[Data for analysis Boundary: Start]

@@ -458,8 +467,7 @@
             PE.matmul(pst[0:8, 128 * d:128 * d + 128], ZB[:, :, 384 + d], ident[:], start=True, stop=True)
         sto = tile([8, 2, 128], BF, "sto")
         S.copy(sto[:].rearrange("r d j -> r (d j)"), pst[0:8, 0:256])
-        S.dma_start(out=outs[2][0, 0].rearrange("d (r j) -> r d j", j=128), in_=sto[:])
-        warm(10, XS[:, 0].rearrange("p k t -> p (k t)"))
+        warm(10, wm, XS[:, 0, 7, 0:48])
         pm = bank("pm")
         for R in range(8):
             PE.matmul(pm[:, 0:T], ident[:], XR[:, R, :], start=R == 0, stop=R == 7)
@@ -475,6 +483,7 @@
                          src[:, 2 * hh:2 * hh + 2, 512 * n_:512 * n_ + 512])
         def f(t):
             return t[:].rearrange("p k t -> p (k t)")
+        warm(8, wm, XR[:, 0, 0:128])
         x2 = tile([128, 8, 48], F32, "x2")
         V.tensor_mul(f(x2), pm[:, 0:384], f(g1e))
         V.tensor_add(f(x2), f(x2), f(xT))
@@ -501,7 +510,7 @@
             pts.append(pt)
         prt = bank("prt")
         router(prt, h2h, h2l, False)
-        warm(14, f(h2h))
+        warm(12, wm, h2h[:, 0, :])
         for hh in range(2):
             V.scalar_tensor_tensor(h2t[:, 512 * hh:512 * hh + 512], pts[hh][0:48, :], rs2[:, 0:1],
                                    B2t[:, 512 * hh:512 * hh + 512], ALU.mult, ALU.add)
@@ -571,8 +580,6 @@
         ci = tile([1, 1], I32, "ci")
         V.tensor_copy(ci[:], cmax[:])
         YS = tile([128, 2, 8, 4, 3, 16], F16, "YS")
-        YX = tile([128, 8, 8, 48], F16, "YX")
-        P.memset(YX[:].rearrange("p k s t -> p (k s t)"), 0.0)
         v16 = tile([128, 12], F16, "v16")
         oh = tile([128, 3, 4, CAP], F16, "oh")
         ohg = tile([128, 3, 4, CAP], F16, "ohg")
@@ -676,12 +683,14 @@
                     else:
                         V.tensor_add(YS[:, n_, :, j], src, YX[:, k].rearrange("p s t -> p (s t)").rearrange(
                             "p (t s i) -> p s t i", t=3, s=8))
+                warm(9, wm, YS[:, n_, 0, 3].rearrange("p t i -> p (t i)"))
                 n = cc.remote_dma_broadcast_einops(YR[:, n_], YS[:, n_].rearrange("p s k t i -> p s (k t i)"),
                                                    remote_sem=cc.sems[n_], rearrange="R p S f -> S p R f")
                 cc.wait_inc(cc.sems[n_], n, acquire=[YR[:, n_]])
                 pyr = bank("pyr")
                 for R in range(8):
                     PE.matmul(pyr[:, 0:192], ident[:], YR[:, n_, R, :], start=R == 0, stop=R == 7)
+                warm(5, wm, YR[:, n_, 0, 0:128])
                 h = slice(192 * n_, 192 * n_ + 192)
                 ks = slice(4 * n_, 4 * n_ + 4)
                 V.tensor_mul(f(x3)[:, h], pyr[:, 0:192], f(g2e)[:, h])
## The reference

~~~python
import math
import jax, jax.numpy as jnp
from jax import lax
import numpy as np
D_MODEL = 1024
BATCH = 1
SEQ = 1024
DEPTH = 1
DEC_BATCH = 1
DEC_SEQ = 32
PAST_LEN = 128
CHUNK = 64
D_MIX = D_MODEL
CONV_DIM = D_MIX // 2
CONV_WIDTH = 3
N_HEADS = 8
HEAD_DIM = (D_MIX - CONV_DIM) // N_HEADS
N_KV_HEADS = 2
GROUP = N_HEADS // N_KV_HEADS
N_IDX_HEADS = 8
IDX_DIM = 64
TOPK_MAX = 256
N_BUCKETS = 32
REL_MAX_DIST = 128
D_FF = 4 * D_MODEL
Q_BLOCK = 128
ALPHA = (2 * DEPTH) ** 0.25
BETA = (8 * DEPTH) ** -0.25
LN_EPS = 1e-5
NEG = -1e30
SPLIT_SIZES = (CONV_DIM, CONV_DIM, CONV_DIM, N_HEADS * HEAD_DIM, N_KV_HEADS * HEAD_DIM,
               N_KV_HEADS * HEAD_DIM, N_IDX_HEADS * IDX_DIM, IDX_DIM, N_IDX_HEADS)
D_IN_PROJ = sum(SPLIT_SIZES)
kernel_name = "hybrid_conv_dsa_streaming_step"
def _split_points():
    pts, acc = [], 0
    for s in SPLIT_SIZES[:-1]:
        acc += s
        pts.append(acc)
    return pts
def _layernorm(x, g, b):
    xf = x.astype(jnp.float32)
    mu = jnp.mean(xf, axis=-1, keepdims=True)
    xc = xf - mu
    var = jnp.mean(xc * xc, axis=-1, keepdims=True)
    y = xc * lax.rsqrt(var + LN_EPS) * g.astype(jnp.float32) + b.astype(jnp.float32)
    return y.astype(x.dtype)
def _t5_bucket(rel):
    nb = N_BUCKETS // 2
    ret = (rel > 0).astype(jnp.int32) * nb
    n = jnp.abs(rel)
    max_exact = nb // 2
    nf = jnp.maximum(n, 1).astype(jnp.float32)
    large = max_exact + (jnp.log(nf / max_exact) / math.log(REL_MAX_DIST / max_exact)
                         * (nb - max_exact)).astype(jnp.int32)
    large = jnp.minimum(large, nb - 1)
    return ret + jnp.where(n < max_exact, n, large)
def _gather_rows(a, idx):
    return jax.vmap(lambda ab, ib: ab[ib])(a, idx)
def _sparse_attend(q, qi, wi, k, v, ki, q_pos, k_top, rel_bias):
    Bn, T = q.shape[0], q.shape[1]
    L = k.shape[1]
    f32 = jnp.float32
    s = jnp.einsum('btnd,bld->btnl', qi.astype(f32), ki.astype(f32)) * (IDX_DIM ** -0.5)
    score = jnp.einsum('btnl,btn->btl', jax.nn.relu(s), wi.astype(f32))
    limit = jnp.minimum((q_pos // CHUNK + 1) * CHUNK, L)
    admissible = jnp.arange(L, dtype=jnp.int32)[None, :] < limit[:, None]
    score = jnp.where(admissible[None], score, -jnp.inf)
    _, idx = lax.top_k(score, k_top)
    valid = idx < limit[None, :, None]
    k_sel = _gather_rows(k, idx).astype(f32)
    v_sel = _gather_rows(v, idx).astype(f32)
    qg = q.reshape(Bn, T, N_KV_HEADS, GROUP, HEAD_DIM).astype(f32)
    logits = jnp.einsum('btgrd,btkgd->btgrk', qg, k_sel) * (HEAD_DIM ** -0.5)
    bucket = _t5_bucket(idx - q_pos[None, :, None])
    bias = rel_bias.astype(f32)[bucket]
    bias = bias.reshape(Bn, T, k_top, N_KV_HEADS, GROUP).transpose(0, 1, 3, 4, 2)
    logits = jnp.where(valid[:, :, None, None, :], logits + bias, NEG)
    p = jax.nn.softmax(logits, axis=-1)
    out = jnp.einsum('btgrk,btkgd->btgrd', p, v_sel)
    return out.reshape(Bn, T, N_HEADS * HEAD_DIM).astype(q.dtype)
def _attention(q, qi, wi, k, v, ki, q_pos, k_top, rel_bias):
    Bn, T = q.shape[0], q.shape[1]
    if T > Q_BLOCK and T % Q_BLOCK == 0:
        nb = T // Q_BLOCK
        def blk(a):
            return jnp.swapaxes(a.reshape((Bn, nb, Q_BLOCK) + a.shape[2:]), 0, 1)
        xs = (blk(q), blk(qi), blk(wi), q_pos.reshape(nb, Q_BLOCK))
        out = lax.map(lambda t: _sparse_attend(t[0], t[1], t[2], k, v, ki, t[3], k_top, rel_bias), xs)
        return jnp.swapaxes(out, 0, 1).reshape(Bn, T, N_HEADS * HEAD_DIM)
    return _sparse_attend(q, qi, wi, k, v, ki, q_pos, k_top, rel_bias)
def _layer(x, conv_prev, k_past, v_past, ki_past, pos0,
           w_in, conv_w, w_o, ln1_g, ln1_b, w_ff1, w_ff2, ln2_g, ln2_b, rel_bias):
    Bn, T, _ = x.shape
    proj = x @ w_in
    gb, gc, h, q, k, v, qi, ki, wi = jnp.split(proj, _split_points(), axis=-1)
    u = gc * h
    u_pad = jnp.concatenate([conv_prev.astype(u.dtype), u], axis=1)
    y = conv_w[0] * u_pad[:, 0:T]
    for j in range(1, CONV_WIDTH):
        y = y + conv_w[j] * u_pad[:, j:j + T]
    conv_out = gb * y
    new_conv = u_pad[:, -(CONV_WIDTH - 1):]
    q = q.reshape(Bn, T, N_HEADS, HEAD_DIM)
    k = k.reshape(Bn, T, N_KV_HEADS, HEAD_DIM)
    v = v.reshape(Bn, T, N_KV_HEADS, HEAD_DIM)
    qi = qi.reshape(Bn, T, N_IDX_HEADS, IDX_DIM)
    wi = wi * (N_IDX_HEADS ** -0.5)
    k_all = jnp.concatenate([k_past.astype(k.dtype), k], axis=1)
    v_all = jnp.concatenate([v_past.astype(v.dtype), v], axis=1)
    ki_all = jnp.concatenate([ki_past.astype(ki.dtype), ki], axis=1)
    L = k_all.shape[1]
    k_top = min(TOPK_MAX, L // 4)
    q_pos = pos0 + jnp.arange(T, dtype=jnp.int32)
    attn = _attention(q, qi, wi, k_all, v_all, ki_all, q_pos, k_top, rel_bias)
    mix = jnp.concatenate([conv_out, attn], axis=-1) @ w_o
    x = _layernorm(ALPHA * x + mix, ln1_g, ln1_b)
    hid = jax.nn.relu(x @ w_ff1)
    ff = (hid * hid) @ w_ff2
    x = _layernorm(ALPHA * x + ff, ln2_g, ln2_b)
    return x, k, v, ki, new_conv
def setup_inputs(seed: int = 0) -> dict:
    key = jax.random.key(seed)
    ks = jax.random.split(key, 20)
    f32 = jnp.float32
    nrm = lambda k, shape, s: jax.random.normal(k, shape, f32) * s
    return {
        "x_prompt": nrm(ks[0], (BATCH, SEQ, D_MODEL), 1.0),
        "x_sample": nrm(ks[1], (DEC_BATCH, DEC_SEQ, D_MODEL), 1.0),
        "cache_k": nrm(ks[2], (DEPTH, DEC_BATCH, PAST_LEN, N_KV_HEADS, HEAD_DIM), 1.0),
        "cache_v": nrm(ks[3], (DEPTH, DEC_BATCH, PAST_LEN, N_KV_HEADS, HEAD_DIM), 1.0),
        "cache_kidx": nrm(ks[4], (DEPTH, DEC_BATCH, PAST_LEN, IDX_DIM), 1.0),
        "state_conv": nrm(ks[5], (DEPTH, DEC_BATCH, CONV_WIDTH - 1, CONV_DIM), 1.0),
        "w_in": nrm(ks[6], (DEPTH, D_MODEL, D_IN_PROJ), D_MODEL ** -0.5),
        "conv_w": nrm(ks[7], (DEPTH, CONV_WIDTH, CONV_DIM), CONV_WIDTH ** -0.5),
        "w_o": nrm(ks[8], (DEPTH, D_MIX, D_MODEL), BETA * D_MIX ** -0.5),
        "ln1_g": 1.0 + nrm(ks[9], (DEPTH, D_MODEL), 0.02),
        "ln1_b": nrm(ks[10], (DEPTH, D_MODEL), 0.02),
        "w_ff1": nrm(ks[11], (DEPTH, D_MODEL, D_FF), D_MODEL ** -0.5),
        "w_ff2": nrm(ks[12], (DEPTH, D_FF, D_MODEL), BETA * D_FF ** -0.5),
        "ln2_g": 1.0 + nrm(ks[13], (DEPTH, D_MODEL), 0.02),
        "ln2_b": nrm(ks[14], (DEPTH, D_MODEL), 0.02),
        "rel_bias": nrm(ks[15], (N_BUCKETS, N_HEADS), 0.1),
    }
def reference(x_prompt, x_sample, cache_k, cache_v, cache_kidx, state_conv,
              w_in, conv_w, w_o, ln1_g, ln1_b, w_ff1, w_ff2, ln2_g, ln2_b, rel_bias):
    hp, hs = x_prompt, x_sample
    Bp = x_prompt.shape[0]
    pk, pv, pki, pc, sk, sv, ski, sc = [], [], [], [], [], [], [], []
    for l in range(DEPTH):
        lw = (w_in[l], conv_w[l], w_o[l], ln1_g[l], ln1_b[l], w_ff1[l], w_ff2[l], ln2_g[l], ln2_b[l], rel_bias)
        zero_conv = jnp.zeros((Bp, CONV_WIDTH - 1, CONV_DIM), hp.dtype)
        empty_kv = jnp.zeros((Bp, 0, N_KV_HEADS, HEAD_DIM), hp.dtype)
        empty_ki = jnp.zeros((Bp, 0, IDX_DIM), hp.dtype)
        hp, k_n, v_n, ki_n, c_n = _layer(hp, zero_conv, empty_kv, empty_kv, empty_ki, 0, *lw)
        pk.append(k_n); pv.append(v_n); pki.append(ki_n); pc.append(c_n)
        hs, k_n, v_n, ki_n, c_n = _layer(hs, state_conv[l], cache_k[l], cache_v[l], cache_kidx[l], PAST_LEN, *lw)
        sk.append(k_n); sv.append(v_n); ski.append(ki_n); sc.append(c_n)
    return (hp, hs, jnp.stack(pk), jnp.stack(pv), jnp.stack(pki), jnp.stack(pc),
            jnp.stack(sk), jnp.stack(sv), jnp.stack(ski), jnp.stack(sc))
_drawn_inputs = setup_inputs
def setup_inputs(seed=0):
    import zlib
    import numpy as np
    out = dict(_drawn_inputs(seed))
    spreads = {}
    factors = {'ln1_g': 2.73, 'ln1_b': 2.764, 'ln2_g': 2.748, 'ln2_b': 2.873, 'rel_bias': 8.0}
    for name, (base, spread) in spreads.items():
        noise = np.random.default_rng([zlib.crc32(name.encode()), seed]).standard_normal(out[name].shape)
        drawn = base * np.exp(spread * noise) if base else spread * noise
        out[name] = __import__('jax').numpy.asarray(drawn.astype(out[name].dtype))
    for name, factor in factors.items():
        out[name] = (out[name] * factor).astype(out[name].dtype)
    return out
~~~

[Data for analysis Boundary: End]

*Work task*
From the material above, set down exactly the lines between the line holding "from jax import lax" and the line holding "(nb - max_exact)).astype(jnp.int32)", inclusive. Include nothing else.

*Output of the exercise*
from jax import lax
import numpy as np
D_MODEL = 1024
BATCH = 1
SEQ = 1024
DEPTH = 1
DEC_BATCH = 1
DEC_SEQ = 32
PAST_LEN = 128
CHUNK = 64
D_MIX = D_MODEL
CONV_DIM = D_MIX // 2
CONV_WIDTH = 3
N_HEADS = 8
HEAD_DIM = (D_MIX - CONV_DIM) // N_HEADS
N_KV_HEADS = 2
GROUP = N_HEADS // N_KV_HEADS
N_IDX_HEADS = 8
IDX_DIM = 64
TOPK_MAX = 256
N_BUCKETS = 32
REL_MAX_DIST = 128
D_FF = 4 * D_MODEL
Q_BLOCK = 128
ALPHA = (2 * DEPTH) ** 0.25
BETA = (8 * DEPTH) ** -0.25
LN_EPS = 1e-5
NEG = -1e30
SPLIT_SIZES = (CONV_DIM, CONV_DIM, CONV_DIM, N_HEADS * HEAD_DIM, N_KV_HEADS * HEAD_DIM,
               N_KV_HEADS * HEAD_DIM, N_IDX_HEADS * IDX_DIM, IDX_DIM, N_IDX_HEADS)
D_IN_PROJ = sum(SPLIT_SIZES)
kernel_name = "hybrid_conv_dsa_streaming_step"
def _split_points():
    pts, acc = [], 0
    for s in SPLIT_SIZES[:-1]:
        acc += s
        pts.append(acc)
    return pts
def _layernorm(x, g, b):
    xf = x.astype(jnp.float32)
    mu = jnp.mean(xf, axis=-1, keepdims=True)
    xc = xf - mu
    var = jnp.mean(xc * xc, axis=-1, keepdims=True)
    y = xc * lax.rsqrt(var + LN_EPS) * g.astype(jnp.float32) + b.astype(jnp.float32)
    return y.astype(x.dtype)
def _t5_bucket(rel):
    nb = N_BUCKETS // 2
    ret = (rel > 0).astype(jnp.int32) * nb
    n = jnp.abs(rel)
    max_exact = nb // 2
    nf = jnp.maximum(n, 1).astype(jnp.float32)
    large = max_exact + (jnp.log(nf / max_exact) / math.log(REL_MAX_DIST / max_exact)
                         * (nb - max_exact)).astype(jnp.int32)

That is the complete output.